» **SUPPLIED DATA**:
- - -
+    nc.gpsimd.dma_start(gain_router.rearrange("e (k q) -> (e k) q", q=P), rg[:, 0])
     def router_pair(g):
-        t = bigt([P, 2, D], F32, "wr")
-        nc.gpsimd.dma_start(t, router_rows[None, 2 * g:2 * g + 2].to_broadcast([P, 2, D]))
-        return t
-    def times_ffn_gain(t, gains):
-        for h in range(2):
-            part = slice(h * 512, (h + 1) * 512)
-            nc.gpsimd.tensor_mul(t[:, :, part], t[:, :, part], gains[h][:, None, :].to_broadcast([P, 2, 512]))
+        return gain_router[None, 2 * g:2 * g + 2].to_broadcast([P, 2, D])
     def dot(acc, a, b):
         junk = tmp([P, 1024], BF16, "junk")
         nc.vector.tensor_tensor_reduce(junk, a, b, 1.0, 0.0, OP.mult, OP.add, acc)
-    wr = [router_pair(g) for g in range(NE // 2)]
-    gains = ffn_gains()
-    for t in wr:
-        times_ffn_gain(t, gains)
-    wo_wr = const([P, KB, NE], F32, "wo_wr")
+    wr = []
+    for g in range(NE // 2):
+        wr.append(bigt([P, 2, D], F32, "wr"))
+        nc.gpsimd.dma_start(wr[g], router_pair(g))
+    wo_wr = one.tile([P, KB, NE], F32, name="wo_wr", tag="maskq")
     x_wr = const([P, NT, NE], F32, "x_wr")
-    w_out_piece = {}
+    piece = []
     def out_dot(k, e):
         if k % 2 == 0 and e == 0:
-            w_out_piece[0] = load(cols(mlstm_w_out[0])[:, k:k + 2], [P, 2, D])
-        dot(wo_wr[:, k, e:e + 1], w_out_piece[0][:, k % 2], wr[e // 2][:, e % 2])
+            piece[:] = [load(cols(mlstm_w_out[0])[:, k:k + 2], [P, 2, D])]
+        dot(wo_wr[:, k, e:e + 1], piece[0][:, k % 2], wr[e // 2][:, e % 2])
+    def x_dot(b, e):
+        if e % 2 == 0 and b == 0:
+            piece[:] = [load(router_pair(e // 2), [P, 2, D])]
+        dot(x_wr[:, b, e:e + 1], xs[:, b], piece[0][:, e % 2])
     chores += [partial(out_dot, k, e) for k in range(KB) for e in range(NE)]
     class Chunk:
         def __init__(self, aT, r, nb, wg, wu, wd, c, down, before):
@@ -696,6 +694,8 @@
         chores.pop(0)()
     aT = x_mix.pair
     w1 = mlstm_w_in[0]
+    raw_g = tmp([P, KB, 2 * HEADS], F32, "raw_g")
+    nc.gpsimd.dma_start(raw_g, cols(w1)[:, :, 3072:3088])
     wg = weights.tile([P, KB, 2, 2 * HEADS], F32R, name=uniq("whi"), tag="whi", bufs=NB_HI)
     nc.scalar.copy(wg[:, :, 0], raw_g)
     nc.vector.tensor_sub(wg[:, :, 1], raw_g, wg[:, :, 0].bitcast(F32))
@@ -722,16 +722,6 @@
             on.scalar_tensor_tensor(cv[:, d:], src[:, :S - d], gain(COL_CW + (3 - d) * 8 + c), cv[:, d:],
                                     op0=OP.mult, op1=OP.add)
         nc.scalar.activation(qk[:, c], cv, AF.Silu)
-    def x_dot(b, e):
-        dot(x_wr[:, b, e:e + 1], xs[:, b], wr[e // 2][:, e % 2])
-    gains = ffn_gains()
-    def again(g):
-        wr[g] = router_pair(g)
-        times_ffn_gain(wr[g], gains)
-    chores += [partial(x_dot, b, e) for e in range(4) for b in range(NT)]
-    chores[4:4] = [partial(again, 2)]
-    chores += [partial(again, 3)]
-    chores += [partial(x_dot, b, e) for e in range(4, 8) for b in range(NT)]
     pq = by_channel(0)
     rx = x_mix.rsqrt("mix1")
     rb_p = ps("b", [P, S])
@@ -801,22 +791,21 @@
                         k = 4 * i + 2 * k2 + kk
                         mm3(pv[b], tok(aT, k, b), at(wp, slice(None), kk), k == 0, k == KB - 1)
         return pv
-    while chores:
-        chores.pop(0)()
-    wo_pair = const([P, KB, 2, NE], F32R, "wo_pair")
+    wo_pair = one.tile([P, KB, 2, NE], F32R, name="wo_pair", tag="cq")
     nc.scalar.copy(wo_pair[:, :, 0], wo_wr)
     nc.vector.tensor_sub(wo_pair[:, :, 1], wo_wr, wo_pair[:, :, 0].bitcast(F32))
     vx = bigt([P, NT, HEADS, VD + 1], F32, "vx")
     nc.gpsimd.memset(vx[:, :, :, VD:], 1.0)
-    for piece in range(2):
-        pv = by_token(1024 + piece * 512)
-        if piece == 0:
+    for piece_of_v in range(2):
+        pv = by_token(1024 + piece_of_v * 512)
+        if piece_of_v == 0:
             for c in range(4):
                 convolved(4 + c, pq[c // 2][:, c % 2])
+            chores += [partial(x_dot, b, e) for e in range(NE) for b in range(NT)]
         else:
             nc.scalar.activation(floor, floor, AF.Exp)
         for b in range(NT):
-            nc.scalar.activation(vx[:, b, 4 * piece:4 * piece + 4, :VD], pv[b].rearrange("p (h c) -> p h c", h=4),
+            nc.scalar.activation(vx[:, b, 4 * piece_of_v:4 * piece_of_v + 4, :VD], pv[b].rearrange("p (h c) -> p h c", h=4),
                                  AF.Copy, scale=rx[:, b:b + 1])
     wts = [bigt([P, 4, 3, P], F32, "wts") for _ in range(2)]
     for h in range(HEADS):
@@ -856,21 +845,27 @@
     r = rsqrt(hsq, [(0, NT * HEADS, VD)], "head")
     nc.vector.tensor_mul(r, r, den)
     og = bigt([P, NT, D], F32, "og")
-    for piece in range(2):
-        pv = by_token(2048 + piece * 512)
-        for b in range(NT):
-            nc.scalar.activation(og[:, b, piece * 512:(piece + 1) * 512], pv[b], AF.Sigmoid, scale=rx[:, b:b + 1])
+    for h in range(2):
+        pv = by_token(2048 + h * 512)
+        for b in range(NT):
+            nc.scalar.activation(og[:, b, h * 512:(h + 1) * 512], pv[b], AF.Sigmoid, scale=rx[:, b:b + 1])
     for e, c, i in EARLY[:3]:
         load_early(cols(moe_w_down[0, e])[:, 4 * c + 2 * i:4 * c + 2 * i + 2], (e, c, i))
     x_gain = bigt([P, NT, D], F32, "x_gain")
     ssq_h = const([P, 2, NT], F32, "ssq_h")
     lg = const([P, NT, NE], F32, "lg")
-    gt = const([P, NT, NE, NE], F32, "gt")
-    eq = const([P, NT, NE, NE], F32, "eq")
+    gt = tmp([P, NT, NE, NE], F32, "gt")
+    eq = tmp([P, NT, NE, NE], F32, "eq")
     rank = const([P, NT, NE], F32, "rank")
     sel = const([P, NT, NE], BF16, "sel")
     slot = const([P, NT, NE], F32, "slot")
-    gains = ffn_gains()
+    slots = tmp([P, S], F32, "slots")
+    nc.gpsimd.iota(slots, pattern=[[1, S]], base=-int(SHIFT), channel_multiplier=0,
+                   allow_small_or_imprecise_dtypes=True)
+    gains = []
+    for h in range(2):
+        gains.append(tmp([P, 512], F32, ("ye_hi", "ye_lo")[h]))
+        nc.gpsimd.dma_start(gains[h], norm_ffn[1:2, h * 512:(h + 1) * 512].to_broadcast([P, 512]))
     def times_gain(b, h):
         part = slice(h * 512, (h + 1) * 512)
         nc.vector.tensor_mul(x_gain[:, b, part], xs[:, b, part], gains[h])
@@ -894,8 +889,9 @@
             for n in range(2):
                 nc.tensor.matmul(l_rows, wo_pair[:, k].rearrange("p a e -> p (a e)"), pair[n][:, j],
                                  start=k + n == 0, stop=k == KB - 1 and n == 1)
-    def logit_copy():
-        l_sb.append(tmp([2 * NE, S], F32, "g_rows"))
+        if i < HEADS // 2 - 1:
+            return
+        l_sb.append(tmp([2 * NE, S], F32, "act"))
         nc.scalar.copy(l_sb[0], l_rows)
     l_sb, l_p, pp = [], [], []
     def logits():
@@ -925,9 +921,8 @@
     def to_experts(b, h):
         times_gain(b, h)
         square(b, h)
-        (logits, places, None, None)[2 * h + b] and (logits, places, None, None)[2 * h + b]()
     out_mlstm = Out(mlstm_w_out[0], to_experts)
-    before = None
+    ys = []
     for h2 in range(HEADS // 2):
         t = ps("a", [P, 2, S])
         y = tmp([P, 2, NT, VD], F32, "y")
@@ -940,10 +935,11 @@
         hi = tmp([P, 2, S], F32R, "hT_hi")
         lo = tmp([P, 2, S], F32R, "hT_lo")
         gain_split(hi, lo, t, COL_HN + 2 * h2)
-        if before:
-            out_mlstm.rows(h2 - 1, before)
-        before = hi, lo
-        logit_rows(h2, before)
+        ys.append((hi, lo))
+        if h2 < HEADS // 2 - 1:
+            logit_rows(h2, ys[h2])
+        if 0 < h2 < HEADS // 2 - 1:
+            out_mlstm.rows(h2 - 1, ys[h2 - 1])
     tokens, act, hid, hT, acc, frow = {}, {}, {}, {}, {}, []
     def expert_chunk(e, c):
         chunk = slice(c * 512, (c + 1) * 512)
- - -
» **WHAT THE TASK ASKS**:
Lines with "partial" in the listing above: state how many there are, and nothing else.

» **RESULT FOR THIS EXERCISE**:
6